Exercise goal.
A verbatim reproduction of the lines below, from the line containing "zeta = jnp.exp((C" through the line containing "scores = jnp.einsum('nbhqd,nbhkd->nbhqk', qc, kc)", both ends included, is the whole required output.

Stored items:
┏━━

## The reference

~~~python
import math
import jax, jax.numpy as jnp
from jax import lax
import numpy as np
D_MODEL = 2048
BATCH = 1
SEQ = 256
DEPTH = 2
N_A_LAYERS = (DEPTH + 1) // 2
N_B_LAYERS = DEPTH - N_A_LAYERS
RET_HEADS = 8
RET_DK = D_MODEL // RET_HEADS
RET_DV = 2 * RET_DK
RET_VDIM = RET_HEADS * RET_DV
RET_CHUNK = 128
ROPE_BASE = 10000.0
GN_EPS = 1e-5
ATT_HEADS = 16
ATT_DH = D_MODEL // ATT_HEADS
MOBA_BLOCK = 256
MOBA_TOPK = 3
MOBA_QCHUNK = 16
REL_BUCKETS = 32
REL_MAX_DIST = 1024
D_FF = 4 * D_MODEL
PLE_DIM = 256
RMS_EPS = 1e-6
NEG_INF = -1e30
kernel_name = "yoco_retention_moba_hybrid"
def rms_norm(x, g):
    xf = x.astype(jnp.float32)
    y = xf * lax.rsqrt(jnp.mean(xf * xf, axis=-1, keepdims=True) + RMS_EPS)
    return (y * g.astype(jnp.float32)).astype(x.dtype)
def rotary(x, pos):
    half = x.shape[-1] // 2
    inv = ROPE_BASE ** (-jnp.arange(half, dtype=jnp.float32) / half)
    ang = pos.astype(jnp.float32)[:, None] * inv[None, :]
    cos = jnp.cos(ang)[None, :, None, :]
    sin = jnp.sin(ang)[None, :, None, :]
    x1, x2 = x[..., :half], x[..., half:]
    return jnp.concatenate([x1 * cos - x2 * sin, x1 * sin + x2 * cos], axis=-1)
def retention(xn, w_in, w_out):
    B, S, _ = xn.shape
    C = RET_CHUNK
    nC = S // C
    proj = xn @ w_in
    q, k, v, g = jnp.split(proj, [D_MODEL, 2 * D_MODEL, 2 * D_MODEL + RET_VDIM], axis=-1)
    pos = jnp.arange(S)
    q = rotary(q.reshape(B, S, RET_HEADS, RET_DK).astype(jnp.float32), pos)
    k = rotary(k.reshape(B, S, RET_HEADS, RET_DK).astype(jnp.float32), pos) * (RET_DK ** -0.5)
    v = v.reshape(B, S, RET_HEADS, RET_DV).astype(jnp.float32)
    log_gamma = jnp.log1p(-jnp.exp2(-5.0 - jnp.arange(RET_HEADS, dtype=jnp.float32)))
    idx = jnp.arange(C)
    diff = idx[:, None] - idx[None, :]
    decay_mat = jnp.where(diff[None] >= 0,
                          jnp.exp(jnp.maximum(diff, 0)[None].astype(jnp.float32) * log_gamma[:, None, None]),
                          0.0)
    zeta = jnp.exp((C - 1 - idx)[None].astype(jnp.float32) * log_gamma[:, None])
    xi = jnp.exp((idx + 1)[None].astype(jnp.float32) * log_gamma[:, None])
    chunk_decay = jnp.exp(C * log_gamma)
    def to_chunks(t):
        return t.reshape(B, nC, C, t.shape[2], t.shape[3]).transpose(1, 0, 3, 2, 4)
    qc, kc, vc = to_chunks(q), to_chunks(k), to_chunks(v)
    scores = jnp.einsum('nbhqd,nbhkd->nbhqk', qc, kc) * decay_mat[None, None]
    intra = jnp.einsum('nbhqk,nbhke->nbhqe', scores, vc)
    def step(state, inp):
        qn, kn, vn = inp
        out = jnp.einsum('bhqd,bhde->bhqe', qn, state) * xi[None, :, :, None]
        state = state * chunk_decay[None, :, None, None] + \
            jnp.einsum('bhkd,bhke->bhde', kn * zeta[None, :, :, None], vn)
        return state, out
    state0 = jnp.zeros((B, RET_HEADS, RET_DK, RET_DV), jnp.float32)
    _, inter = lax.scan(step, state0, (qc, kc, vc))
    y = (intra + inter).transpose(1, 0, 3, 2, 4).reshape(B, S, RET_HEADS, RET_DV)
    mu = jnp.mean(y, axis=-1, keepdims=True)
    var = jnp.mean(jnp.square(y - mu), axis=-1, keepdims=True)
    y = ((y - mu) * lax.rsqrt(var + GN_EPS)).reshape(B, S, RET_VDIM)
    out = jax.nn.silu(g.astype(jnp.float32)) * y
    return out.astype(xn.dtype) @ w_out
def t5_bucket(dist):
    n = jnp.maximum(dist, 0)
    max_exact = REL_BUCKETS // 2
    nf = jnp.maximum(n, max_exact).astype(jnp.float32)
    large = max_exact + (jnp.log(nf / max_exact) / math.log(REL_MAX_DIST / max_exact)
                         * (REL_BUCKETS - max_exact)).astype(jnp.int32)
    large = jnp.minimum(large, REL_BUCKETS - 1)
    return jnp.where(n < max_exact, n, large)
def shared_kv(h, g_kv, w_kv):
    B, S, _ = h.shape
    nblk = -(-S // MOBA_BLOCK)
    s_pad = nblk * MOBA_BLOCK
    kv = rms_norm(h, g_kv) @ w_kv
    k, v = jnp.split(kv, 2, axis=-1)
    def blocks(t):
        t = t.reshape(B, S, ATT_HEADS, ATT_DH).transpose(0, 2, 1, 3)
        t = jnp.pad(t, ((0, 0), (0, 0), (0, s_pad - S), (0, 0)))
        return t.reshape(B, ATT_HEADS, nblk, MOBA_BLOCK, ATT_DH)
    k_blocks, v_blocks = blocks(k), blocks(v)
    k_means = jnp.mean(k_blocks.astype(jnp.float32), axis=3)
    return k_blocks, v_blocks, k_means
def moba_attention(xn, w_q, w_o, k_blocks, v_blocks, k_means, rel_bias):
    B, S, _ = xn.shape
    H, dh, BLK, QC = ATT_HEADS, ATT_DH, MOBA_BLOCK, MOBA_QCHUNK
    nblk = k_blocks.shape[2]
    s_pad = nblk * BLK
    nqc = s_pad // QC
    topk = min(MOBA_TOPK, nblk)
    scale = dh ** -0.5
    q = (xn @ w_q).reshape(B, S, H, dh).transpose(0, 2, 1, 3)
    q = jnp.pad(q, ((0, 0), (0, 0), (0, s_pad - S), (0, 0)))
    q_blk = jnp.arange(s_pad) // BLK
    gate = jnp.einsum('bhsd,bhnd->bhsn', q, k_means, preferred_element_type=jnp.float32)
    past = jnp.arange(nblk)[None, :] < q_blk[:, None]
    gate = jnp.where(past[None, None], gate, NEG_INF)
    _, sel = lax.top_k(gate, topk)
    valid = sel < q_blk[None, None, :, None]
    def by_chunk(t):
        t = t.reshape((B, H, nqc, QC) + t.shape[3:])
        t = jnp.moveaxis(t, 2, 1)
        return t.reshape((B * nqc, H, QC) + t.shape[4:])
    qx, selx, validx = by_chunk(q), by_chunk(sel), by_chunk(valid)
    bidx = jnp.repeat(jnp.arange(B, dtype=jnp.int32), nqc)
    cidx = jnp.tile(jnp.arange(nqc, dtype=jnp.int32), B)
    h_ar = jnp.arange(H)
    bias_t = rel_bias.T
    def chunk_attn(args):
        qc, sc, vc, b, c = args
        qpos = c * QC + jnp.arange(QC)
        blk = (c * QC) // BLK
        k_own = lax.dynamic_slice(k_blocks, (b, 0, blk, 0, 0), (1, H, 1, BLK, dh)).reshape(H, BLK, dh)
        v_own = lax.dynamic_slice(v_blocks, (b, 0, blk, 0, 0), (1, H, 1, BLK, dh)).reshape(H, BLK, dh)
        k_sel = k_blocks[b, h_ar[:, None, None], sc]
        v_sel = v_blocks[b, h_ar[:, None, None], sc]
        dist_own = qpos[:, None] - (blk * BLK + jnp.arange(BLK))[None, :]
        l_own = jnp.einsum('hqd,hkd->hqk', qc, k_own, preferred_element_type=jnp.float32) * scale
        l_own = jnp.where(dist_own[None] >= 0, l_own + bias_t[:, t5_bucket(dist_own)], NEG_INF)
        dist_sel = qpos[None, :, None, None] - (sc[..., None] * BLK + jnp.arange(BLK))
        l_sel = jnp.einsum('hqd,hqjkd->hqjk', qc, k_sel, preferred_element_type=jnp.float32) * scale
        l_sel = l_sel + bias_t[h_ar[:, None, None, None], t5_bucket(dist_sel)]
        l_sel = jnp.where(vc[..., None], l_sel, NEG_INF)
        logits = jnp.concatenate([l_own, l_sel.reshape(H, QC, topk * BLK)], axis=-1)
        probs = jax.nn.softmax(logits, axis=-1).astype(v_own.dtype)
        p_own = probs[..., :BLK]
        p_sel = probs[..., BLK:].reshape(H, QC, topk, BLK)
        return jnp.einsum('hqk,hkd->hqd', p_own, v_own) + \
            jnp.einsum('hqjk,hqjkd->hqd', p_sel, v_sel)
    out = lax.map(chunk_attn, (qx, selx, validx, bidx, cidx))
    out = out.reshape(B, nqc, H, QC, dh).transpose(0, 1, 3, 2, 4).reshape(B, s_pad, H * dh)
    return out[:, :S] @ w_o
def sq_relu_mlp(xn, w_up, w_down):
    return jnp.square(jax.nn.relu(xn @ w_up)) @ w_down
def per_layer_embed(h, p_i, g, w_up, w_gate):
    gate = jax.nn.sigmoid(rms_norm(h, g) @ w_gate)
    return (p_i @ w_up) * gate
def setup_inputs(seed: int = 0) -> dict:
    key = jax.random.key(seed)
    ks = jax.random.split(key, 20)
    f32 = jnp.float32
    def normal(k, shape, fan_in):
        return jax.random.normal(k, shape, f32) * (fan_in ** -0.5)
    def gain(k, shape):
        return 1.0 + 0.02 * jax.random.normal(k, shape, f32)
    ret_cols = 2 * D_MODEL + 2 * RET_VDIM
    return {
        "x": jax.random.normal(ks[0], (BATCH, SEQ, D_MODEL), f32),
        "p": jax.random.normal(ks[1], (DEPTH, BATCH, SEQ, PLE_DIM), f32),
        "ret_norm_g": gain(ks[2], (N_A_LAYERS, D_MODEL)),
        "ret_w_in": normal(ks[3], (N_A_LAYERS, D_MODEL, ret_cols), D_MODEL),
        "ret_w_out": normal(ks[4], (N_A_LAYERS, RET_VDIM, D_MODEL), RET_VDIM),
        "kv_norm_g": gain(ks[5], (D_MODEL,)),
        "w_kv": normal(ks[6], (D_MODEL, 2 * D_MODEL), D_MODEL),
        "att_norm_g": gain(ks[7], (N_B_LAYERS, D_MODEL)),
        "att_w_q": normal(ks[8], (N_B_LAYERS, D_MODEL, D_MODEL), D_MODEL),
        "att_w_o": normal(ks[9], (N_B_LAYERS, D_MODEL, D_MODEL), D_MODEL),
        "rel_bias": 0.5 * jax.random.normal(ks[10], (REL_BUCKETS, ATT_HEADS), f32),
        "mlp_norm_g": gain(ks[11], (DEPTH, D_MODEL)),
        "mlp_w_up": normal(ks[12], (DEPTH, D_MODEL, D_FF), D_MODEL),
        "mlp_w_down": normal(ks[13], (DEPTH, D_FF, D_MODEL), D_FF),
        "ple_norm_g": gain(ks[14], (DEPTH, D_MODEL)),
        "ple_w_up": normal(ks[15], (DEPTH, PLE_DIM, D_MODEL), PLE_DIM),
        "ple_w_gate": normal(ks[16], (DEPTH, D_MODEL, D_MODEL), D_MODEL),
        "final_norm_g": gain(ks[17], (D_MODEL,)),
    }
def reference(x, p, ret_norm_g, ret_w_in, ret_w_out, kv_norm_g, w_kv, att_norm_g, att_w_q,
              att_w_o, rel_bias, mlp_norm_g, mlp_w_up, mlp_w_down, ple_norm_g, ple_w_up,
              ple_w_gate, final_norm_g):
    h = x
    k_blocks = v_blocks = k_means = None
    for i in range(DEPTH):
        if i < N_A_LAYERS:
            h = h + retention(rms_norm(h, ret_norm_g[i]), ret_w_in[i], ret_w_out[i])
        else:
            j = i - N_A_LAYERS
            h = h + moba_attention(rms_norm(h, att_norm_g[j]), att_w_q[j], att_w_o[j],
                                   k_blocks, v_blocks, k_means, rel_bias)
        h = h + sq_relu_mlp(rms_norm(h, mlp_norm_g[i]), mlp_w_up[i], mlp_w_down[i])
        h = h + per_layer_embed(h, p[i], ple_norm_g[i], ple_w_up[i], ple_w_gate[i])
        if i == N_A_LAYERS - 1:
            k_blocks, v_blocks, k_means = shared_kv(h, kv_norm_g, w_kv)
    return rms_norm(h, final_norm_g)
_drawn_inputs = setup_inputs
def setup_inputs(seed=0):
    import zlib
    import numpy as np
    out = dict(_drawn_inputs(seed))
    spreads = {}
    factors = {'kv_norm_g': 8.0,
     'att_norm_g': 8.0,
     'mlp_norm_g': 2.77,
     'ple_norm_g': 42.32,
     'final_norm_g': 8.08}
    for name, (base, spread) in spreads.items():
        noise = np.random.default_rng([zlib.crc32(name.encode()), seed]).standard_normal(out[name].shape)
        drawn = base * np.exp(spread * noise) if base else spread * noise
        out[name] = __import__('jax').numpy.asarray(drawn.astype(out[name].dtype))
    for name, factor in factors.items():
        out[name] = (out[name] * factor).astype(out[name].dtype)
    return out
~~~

┗━━

Task result.
    zeta = jnp.exp((C - 1 - idx)[None].astype(jnp.float32) * log_gamma[:, None])
    xi = jnp.exp((idx + 1)[None].astype(jnp.float32) * log_gamma[:, None])
    chunk_decay = jnp.exp(C * log_gamma)
    def to_chunks(t):
        return t.reshape(B, nC, C, t.shape[2], t.shape[3]).transpose(1, 0, 3, 2, 4)
    qc, kc, vc = to_chunks(q), to_chunks(k), to_chunks(v)
    scores = jnp.einsum('nbhqd,nbhkd->nbhqk', qc, kc) * decay_mat[None, None]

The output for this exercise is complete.